How many lines of these entries hold the string "factors"? Answer with the number alone.

........

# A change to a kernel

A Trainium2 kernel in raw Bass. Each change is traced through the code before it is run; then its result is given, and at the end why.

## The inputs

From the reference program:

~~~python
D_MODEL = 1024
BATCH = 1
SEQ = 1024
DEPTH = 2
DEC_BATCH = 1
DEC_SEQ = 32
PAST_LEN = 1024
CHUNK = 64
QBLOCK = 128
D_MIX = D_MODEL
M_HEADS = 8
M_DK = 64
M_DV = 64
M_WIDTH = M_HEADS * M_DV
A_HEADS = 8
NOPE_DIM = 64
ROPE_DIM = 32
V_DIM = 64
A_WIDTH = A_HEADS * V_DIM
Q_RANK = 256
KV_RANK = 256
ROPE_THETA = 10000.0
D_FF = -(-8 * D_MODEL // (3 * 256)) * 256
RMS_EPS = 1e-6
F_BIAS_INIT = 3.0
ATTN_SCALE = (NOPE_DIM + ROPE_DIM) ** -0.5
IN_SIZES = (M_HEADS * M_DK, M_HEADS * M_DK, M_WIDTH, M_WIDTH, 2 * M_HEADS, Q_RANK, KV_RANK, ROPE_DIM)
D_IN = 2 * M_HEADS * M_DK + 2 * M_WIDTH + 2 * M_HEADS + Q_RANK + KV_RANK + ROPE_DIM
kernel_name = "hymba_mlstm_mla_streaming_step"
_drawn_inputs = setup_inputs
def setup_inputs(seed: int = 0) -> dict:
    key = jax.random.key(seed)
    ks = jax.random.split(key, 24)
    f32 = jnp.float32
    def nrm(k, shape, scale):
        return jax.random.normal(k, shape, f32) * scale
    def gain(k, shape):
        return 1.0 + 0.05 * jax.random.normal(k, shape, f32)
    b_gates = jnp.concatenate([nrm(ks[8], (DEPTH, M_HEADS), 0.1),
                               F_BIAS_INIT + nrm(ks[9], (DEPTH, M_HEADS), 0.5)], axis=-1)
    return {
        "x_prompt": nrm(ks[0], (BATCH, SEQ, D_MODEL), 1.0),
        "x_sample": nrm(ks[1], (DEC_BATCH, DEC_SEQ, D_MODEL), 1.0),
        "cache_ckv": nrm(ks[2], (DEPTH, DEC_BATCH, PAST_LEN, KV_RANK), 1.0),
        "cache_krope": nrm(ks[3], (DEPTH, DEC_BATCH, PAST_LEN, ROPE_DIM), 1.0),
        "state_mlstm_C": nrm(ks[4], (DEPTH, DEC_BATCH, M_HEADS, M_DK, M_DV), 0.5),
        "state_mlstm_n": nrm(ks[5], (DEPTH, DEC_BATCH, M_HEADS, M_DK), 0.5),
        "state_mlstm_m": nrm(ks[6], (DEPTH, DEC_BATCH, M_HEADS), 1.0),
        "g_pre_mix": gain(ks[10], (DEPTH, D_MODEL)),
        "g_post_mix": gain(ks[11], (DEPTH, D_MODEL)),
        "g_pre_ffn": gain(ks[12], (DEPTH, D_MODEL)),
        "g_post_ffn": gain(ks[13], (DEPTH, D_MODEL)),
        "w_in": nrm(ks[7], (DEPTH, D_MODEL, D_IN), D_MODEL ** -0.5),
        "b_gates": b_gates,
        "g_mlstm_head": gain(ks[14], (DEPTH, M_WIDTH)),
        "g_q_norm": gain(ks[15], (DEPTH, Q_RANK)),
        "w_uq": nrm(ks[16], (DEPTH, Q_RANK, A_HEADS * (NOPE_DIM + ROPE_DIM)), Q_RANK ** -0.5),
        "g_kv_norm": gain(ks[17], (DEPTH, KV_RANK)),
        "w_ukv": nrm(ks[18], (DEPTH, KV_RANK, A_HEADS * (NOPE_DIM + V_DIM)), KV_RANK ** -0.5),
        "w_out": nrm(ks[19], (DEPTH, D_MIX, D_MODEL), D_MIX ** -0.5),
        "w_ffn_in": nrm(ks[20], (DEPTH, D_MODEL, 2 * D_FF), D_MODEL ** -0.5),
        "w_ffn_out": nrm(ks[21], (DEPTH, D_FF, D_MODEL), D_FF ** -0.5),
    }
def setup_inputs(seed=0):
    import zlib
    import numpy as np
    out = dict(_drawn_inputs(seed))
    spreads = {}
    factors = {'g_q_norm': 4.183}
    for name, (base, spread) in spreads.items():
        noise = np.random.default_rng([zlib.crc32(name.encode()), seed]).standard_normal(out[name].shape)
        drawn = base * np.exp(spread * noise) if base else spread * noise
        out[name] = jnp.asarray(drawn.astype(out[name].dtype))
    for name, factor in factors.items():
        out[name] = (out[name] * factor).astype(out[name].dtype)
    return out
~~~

........

_Result of the exercise:_ 2